### SOURCE DATA
>>>

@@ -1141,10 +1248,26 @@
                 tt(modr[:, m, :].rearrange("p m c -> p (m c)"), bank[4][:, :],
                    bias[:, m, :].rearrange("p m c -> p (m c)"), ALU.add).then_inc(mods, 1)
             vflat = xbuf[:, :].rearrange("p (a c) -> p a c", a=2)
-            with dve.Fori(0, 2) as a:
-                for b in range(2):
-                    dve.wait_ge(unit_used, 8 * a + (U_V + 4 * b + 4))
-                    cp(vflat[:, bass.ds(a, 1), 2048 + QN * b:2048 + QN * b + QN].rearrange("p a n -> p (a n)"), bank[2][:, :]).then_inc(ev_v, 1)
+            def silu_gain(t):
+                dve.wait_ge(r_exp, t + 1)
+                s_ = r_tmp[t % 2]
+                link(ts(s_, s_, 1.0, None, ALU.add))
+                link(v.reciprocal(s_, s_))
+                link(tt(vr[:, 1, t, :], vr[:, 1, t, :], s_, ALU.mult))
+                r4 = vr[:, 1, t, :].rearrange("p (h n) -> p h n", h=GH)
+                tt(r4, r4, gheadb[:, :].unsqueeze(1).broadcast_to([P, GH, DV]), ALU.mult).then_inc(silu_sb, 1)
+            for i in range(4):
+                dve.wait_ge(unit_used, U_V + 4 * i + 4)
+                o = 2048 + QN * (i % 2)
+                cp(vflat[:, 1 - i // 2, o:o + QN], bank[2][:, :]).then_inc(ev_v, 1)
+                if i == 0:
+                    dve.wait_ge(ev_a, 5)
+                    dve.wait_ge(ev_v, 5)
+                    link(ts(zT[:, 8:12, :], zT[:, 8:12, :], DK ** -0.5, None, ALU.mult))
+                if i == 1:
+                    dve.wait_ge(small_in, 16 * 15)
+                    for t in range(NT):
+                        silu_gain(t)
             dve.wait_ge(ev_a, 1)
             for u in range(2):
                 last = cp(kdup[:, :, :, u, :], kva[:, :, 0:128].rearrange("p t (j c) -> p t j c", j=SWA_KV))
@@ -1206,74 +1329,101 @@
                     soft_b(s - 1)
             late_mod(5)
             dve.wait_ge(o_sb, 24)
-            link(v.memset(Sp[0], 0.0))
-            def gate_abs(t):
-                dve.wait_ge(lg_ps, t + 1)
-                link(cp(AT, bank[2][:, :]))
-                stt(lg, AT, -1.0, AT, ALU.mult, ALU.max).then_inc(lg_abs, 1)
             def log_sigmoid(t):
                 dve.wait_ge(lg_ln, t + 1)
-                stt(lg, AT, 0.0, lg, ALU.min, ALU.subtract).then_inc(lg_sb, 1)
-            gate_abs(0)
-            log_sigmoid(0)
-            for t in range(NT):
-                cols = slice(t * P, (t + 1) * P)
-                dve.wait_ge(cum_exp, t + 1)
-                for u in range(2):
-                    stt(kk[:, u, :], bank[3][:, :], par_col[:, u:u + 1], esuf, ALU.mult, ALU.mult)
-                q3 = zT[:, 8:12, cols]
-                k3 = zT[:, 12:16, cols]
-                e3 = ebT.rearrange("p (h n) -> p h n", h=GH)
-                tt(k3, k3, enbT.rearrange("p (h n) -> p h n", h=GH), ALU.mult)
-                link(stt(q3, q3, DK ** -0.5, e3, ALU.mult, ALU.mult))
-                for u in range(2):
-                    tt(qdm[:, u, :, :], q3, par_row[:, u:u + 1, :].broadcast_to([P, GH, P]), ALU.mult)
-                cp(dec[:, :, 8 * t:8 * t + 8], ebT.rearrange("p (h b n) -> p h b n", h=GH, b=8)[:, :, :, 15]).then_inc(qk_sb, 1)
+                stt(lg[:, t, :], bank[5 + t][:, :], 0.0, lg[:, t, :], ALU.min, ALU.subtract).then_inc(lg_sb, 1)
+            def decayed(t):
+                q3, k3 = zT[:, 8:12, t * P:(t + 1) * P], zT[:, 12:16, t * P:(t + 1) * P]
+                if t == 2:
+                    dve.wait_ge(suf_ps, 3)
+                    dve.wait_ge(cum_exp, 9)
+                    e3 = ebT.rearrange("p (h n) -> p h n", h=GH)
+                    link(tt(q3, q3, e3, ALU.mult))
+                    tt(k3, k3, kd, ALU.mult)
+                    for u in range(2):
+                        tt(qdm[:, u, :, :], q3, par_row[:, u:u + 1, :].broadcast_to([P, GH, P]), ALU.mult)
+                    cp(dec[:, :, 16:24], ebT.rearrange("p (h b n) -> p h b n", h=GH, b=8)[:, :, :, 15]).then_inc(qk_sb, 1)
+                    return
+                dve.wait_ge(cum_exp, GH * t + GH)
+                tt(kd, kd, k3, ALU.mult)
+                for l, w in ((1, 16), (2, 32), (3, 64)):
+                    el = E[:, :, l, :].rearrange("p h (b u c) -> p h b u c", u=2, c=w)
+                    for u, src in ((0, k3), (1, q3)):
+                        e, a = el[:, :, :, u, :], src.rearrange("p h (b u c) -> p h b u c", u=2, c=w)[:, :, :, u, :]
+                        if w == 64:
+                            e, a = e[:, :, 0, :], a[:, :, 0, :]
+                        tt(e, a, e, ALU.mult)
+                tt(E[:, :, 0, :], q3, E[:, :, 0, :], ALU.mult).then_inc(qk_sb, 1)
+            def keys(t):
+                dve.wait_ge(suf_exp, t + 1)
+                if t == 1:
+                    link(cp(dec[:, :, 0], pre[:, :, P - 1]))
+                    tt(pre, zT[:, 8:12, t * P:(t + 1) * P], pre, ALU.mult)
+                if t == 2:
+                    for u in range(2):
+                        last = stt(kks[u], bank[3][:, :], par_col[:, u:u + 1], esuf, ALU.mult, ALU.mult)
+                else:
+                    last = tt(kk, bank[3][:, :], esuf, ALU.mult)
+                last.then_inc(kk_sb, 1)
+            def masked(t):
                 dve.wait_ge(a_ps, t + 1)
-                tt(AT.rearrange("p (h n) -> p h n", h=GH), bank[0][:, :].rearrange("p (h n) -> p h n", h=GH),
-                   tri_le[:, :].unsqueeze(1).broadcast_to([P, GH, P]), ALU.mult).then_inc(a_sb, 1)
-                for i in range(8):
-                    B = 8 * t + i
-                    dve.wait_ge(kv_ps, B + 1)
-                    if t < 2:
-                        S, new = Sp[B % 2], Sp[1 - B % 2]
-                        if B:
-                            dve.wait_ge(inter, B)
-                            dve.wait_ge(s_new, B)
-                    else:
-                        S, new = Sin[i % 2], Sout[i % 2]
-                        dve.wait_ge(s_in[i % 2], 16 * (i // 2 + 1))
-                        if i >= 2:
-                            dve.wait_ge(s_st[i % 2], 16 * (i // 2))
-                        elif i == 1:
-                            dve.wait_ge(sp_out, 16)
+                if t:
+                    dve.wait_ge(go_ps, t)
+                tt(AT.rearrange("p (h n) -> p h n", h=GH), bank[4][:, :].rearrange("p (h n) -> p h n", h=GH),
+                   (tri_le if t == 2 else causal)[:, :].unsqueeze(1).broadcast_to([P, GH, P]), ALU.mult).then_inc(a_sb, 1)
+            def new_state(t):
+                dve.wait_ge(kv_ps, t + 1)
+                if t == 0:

<<<

### PROBLEM DESCRIPTION
All of the entries must be written out exactly as they stand.

### RESULT FOR THIS TASK
@@ -1141,10 +1248,26 @@
                 tt(modr[:, m, :].rearrange("p m c -> p (m c)"), bank[4][:, :],
                    bias[:, m, :].rearrange("p m c -> p (m c)"), ALU.add).then_inc(mods, 1)
             vflat = xbuf[:, :].rearrange("p (a c) -> p a c", a=2)
-            with dve.Fori(0, 2) as a:
-                for b in range(2):
-                    dve.wait_ge(unit_used, 8 * a + (U_V + 4 * b + 4))
-                    cp(vflat[:, bass.ds(a, 1), 2048 + QN * b:2048 + QN * b + QN].rearrange("p a n -> p (a n)"), bank[2][:, :]).then_inc(ev_v, 1)
+            def silu_gain(t):
+                dve.wait_ge(r_exp, t + 1)
+                s_ = r_tmp[t % 2]
+                link(ts(s_, s_, 1.0, None, ALU.add))
+                link(v.reciprocal(s_, s_))
+                link(tt(vr[:, 1, t, :], vr[:, 1, t, :], s_, ALU.mult))
+                r4 = vr[:, 1, t, :].rearrange("p (h n) -> p h n", h=GH)
+                tt(r4, r4, gheadb[:, :].unsqueeze(1).broadcast_to([P, GH, DV]), ALU.mult).then_inc(silu_sb, 1)
+            for i in range(4):
+                dve.wait_ge(unit_used, U_V + 4 * i + 4)
+                o = 2048 + QN * (i % 2)
+                cp(vflat[:, 1 - i // 2, o:o + QN], bank[2][:, :]).then_inc(ev_v, 1)
+                if i == 0:
+                    dve.wait_ge(ev_a, 5)
+                    dve.wait_ge(ev_v, 5)
+                    link(ts(zT[:, 8:12, :], zT[:, 8:12, :], DK ** -0.5, None, ALU.mult))
+                if i == 1:
+                    dve.wait_ge(small_in, 16 * 15)
+                    for t in range(NT):
+                        silu_gain(t)
             dve.wait_ge(ev_a, 1)
             for u in range(2):
                 last = cp(kdup[:, :, :, u, :], kva[:, :, 0:128].rearrange("p t (j c) -> p t j c", j=SWA_KV))
@@ -1206,74 +1329,101 @@
                     soft_b(s - 1)
             late_mod(5)
             dve.wait_ge(o_sb, 24)
-            link(v.memset(Sp[0], 0.0))
-            def gate_abs(t):
-                dve.wait_ge(lg_ps, t + 1)
-                link(cp(AT, bank[2][:, :]))
-                stt(lg, AT, -1.0, AT, ALU.mult, ALU.max).then_inc(lg_abs, 1)
             def log_sigmoid(t):
                 dve.wait_ge(lg_ln, t + 1)
-                stt(lg, AT, 0.0, lg, ALU.min, ALU.subtract).then_inc(lg_sb, 1)
-            gate_abs(0)
-            log_sigmoid(0)
-            for t in range(NT):
-                cols = slice(t * P, (t + 1) * P)
-                dve.wait_ge(cum_exp, t + 1)
-                for u in range(2):
-                    stt(kk[:, u, :], bank[3][:, :], par_col[:, u:u + 1], esuf, ALU.mult, ALU.mult)
-                q3 = zT[:, 8:12, cols]
-                k3 = zT[:, 12:16, cols]
-                e3 = ebT.rearrange("p (h n) -> p h n", h=GH)
-                tt(k3, k3, enbT.rearrange("p (h n) -> p h n", h=GH), ALU.mult)
-                link(stt(q3, q3, DK ** -0.5, e3, ALU.mult, ALU.mult))
-                for u in range(2):
-                    tt(qdm[:, u, :, :], q3, par_row[:, u:u + 1, :].broadcast_to([P, GH, P]), ALU.mult)
-                cp(dec[:, :, 8 * t:8 * t + 8], ebT.rearrange("p (h b n) -> p h b n", h=GH, b=8)[:, :, :, 15]).then_inc(qk_sb, 1)
+                stt(lg[:, t, :], bank[5 + t][:, :], 0.0, lg[:, t, :], ALU.min, ALU.subtract).then_inc(lg_sb, 1)
+            def decayed(t):
+                q3, k3 = zT[:, 8:12, t * P:(t + 1) * P], zT[:, 12:16, t * P:(t + 1) * P]
+                if t == 2:
+                    dve.wait_ge(suf_ps, 3)
+                    dve.wait_ge(cum_exp, 9)
+                    e3 = ebT.rearrange("p (h n) -> p h n", h=GH)
+                    link(tt(q3, q3, e3, ALU.mult))
+                    tt(k3, k3, kd, ALU.mult)
+                    for u in range(2):
+                        tt(qdm[:, u, :, :], q3, par_row[:, u:u + 1, :].broadcast_to([P, GH, P]), ALU.mult)
+                    cp(dec[:, :, 16:24], ebT.rearrange("p (h b n) -> p h b n", h=GH, b=8)[:, :, :, 15]).then_inc(qk_sb, 1)
+                    return
+                dve.wait_ge(cum_exp, GH * t + GH)
+                tt(kd, kd, k3, ALU.mult)
+                for l, w in ((1, 16), (2, 32), (3, 64)):
+                    el = E[:, :, l, :].rearrange("p h (b u c) -> p h b u c", u=2, c=w)
+                    for u, src in ((0, k3), (1, q3)):
+                        e, a = el[:, :, :, u, :], src.rearrange("p h (b u c) -> p h b u c", u=2, c=w)[:, :, :, u, :]
+                        if w == 64:
+                            e, a = e[:, :, 0, :], a[:, :, 0, :]
+                        tt(e, a, e, ALU.mult)
+                tt(E[:, :, 0, :], q3, E[:, :, 0, :], ALU.mult).then_inc(qk_sb, 1)
+            def keys(t):
+                dve.wait_ge(suf_exp, t + 1)
+                if t == 1:
+                    link(cp(dec[:, :, 0], pre[:, :, P - 1]))
+                    tt(pre, zT[:, 8:12, t * P:(t + 1) * P], pre, ALU.mult)
+                if t == 2:
+                    for u in range(2):
+                        last = stt(kks[u], bank[3][:, :], par_col[:, u:u + 1], esuf, ALU.mult, ALU.mult)
+                else:
+                    last = tt(kk, bank[3][:, :], esuf, ALU.mult)
+                last.then_inc(kk_sb, 1)
+            def masked(t):
                 dve.wait_ge(a_ps, t + 1)
-                tt(AT.rearrange("p (h n) -> p h n", h=GH), bank[0][:, :].rearrange("p (h n) -> p h n", h=GH),
-                   tri_le[:, :].unsqueeze(1).broadcast_to([P, GH, P]), ALU.mult).then_inc(a_sb, 1)
-                for i in range(8):
-                    B = 8 * t + i
-                    dve.wait_ge(kv_ps, B + 1)
-                    if t < 2:
-                        S, new = Sp[B % 2], Sp[1 - B % 2]
-                        if B:
-                            dve.wait_ge(inter, B)
-                            dve.wait_ge(s_new, B)
-                    else:
-                        S, new = Sin[i % 2], Sout[i % 2]
-                        dve.wait_ge(s_in[i % 2], 16 * (i // 2 + 1))
-                        if i >= 2:
-                            dve.wait_ge(s_st[i % 2], 16 * (i // 2))
-                        elif i == 1:
-                            dve.wait_ge(sp_out, 16)
+                if t:
+                    dve.wait_ge(go_ps, t)
+                tt(AT.rearrange("p (h n) -> p h n", h=GH), bank[4][:, :].rearrange("p (h n) -> p h n", h=GH),
+                   (tri_le if t == 2 else causal)[:, :].unsqueeze(1).broadcast_to([P, GH, P]), ALU.mult).then_inc(a_sb, 1)
+            def new_state(t):
+                dve.wait_ge(kv_ps, t + 1)
+                if t == 0:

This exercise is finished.